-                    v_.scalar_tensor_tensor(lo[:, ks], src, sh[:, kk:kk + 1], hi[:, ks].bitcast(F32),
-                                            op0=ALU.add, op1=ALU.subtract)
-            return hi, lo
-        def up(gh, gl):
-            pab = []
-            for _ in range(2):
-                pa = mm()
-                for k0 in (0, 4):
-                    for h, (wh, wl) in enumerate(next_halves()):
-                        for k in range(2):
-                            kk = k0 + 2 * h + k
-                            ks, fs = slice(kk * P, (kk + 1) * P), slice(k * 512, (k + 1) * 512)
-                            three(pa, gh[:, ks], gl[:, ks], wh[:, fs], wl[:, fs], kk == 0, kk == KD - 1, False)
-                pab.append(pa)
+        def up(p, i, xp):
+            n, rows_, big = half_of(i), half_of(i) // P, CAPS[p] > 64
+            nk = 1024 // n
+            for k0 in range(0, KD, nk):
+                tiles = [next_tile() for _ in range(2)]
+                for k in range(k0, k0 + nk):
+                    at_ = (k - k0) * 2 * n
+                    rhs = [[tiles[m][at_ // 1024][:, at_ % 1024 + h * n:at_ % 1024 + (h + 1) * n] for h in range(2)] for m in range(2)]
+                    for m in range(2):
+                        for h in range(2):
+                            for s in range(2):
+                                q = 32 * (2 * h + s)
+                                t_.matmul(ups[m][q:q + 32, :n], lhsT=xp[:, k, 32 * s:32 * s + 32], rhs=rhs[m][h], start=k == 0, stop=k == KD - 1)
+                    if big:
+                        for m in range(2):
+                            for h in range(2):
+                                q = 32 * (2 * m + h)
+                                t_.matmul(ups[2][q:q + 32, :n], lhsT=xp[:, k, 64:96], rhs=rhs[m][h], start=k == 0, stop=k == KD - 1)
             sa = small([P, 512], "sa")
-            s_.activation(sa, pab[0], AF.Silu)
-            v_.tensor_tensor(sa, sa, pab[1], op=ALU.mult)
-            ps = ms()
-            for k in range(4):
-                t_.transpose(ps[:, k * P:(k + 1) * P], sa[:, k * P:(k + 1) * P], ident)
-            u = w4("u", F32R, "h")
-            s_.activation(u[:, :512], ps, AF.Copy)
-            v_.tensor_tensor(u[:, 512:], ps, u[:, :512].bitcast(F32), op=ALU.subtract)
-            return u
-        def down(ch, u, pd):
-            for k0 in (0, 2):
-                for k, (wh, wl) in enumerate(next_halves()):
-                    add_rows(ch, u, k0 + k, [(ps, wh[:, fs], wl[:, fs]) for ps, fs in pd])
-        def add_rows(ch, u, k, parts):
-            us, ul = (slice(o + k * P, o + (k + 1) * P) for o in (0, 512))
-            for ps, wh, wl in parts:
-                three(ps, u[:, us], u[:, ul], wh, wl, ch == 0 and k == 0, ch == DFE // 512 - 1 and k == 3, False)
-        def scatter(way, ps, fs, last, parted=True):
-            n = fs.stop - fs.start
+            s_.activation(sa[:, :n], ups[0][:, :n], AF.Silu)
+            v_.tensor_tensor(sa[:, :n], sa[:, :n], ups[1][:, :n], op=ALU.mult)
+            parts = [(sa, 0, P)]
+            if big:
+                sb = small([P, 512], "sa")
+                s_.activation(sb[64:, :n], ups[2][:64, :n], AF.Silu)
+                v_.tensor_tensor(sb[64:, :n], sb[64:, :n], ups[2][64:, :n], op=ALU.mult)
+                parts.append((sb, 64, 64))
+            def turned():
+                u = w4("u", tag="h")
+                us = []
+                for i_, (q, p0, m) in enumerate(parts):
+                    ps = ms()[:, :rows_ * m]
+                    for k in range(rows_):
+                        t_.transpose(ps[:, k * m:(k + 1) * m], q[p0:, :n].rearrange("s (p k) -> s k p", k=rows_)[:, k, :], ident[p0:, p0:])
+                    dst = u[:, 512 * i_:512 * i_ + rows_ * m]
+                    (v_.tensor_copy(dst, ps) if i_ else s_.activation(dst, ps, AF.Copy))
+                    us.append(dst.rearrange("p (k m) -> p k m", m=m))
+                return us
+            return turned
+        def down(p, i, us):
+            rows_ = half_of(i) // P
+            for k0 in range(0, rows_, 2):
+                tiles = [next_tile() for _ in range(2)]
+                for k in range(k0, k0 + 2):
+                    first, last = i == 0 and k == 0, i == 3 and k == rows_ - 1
################
### WHAT IS REQUIRED:
Copy all of the entries above exactly as shown.

### EXPECTED ANSWER:
-                    v_.scalar_tensor_tensor(lo[:, ks], src, sh[:, kk:kk + 1], hi[:, ks].bitcast(F32),
-                                            op0=ALU.add, op1=ALU.subtract)
-            return hi, lo
-        def up(gh, gl):
-            pab = []
-            for _ in range(2):
-                pa = mm()
-                for k0 in (0, 4):
-                    for h, (wh, wl) in enumerate(next_halves()):
-                        for k in range(2):
-                            kk = k0 + 2 * h + k
-                            ks, fs = slice(kk * P, (kk + 1) * P), slice(k * 512, (k + 1) * 512)
-                            three(pa, gh[:, ks], gl[:, ks], wh[:, fs], wl[:, fs], kk == 0, kk == KD - 1, False)
-                pab.append(pa)
+        def up(p, i, xp):
+            n, rows_, big = half_of(i), half_of(i) // P, CAPS[p] > 64
+            nk = 1024 // n
+            for k0 in range(0, KD, nk):
+                tiles = [next_tile() for _ in range(2)]
+                for k in range(k0, k0 + nk):
+                    at_ = (k - k0) * 2 * n
+                    rhs = [[tiles[m][at_ // 1024][:, at_ % 1024 + h * n:at_ % 1024 + (h + 1) * n] for h in range(2)] for m in range(2)]
+                    for m in range(2):
+                        for h in range(2):
+                            for s in range(2):
+                                q = 32 * (2 * h + s)
+                                t_.matmul(ups[m][q:q + 32, :n], lhsT=xp[:, k, 32 * s:32 * s + 32], rhs=rhs[m][h], start=k == 0, stop=k == KD - 1)
+                    if big:
+                        for m in range(2):
+                            for h in range(2):
+                                q = 32 * (2 * m + h)
+                                t_.matmul(ups[2][q:q + 32, :n], lhsT=xp[:, k, 64:96], rhs=rhs[m][h], start=k == 0, stop=k == KD - 1)
             sa = small([P, 512], "sa")
-            s_.activation(sa, pab[0], AF.Silu)
-            v_.tensor_tensor(sa, sa, pab[1], op=ALU.mult)
-            ps = ms()
-            for k in range(4):
-                t_.transpose(ps[:, k * P:(k + 1) * P], sa[:, k * P:(k + 1) * P], ident)
-            u = w4("u", F32R, "h")
-            s_.activation(u[:, :512], ps, AF.Copy)
-            v_.tensor_tensor(u[:, 512:], ps, u[:, :512].bitcast(F32), op=ALU.subtract)
-            return u
-        def down(ch, u, pd):
-            for k0 in (0, 2):
-                for k, (wh, wl) in enumerate(next_halves()):
-                    add_rows(ch, u, k0 + k, [(ps, wh[:, fs], wl[:, fs]) for ps, fs in pd])
-        def add_rows(ch, u, k, parts):
-            us, ul = (slice(o + k * P, o + (k + 1) * P) for o in (0, 512))
-            for ps, wh, wl in parts:
-                three(ps, u[:, us], u[:, ul], wh, wl, ch == 0 and k == 0, ch == DFE // 512 - 1 and k == 3, False)
-        def scatter(way, ps, fs, last, parted=True):
-            n = fs.stop - fs.start
+            s_.activation(sa[:, :n], ups[0][:, :n], AF.Silu)
+            v_.tensor_tensor(sa[:, :n], sa[:, :n], ups[1][:, :n], op=ALU.mult)
+            parts = [(sa, 0, P)]
+            if big:
+                sb = small([P, 512], "sa")
+                s_.activation(sb[64:, :n], ups[2][:64, :n], AF.Silu)
+                v_.tensor_tensor(sb[64:, :n], sb[64:, :n], ups[2][64:, :n], op=ALU.mult)
+                parts.append((sb, 64, 64))
+            def turned():
+                u = w4("u", tag="h")
+                us = []
+                for i_, (q, p0, m) in enumerate(parts):
+                    ps = ms()[:, :rows_ * m]
+                    for k in range(rows_):
+                        t_.transpose(ps[:, k * m:(k + 1) * m], q[p0:, :n].rearrange("s (p k) -> s k p", k=rows_)[:, k, :], ident[p0:, p0:])
+                    dst = u[:, 512 * i_:512 * i_ + rows_ * m]
+                    (v_.tensor_copy(dst, ps) if i_ else s_.activation(dst, ps, AF.Copy))
+                    us.append(dst.rearrange("p (k m) -> p k m", m=m))
+                return us
+            return turned
+        def down(p, i, us):
+            rows_ = half_of(i) // P
+            for k0 in range(0, rows_, 2):
+                tiles = [next_tile() for _ in range(2)]
+                for k in range(k0, k0 + 2):
+                    first, last = i == 0 and k == 0, i == 3 and k == rows_ - 1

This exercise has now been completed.